→ What you have to do
Return all entries below exactly. Skip nothing.
++++ Listed entries
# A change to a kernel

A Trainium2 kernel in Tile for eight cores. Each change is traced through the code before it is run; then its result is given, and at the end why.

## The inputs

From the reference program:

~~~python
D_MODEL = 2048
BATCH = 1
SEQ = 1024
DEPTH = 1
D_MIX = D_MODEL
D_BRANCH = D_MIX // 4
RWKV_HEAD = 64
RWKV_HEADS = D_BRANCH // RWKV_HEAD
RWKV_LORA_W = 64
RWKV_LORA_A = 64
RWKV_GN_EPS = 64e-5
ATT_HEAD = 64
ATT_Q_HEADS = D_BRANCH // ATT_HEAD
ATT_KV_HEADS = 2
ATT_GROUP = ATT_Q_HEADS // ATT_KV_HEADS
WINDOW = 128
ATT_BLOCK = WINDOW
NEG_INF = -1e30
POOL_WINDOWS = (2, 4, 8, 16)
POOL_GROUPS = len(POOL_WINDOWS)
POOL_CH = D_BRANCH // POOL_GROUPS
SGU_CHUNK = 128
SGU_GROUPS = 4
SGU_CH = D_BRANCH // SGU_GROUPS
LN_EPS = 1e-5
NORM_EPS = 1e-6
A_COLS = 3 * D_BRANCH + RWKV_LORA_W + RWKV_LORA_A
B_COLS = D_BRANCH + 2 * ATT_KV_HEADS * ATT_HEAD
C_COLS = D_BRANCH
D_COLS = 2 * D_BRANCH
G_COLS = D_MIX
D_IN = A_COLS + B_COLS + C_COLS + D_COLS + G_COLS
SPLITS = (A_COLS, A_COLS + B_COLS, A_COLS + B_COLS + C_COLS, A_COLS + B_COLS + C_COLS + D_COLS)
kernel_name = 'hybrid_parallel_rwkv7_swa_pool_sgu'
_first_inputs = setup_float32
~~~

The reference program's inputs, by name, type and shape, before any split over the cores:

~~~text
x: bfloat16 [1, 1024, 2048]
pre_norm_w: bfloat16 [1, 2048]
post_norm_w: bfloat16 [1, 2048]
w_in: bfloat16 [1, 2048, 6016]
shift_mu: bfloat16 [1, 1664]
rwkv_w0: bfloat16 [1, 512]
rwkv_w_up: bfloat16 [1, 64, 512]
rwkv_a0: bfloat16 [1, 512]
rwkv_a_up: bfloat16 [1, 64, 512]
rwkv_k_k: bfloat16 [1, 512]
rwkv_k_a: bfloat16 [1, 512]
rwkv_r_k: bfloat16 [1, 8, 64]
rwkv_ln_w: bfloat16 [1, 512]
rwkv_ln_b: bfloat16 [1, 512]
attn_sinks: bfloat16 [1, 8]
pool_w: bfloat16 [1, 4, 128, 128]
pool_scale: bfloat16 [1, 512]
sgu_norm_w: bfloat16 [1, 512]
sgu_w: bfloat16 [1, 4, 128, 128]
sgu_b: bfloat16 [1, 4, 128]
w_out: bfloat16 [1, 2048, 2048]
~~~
++++++++
→ Answer section
# A change to a kernel

A Trainium2 kernel in Tile for eight cores. Each change is traced through the code before it is run; then its result is given, and at the end why.

## The inputs

From the reference program:

~~~python
D_MODEL = 2048
BATCH = 1
SEQ = 1024
DEPTH = 1
D_MIX = D_MODEL
D_BRANCH = D_MIX // 4
RWKV_HEAD = 64
RWKV_HEADS = D_BRANCH // RWKV_HEAD
RWKV_LORA_W = 64
RWKV_LORA_A = 64
RWKV_GN_EPS = 64e-5
ATT_HEAD = 64
ATT_Q_HEADS = D_BRANCH // ATT_HEAD
ATT_KV_HEADS = 2
ATT_GROUP = ATT_Q_HEADS // ATT_KV_HEADS
WINDOW = 128
ATT_BLOCK = WINDOW
NEG_INF = -1e30
POOL_WINDOWS = (2, 4, 8, 16)
POOL_GROUPS = len(POOL_WINDOWS)
POOL_CH = D_BRANCH // POOL_GROUPS
SGU_CHUNK = 128
SGU_GROUPS = 4
SGU_CH = D_BRANCH // SGU_GROUPS
LN_EPS = 1e-5
NORM_EPS = 1e-6
A_COLS = 3 * D_BRANCH + RWKV_LORA_W + RWKV_LORA_A
B_COLS = D_BRANCH + 2 * ATT_KV_HEADS * ATT_HEAD
C_COLS = D_BRANCH
D_COLS = 2 * D_BRANCH
G_COLS = D_MIX
D_IN = A_COLS + B_COLS + C_COLS + D_COLS + G_COLS
SPLITS = (A_COLS, A_COLS + B_COLS, A_COLS + B_COLS + C_COLS, A_COLS + B_COLS + C_COLS + D_COLS)
kernel_name = 'hybrid_parallel_rwkv7_swa_pool_sgu'
_first_inputs = setup_float32
~~~

The reference program's inputs, by name, type and shape, before any split over the cores:

~~~text
x: bfloat16 [1, 1024, 2048]
pre_norm_w: bfloat16 [1, 2048]
post_norm_w: bfloat16 [1, 2048]
w_in: bfloat16 [1, 2048, 6016]
shift_mu: bfloat16 [1, 1664]
rwkv_w0: bfloat16 [1, 512]
rwkv_w_up: bfloat16 [1, 64, 512]
rwkv_a0: bfloat16 [1, 512]
rwkv_a_up: bfloat16 [1, 64, 512]
rwkv_k_k: bfloat16 [1, 512]
rwkv_k_a: bfloat16 [1, 512]
rwkv_r_k: bfloat16 [1, 8, 64]
rwkv_ln_w: bfloat16 [1, 512]
rwkv_ln_b: bfloat16 [1, 512]
attn_sinks: bfloat16 [1, 8]
pool_w: bfloat16 [1, 4, 128, 128]
pool_scale: bfloat16 [1, 512]
sgu_norm_w: bfloat16 [1, 512]
sgu_w: bfloat16 [1, 4, 128, 128]
sgu_b: bfloat16 [1, 4, 128]
w_out: bfloat16 [1, 2048, 2048]
~~~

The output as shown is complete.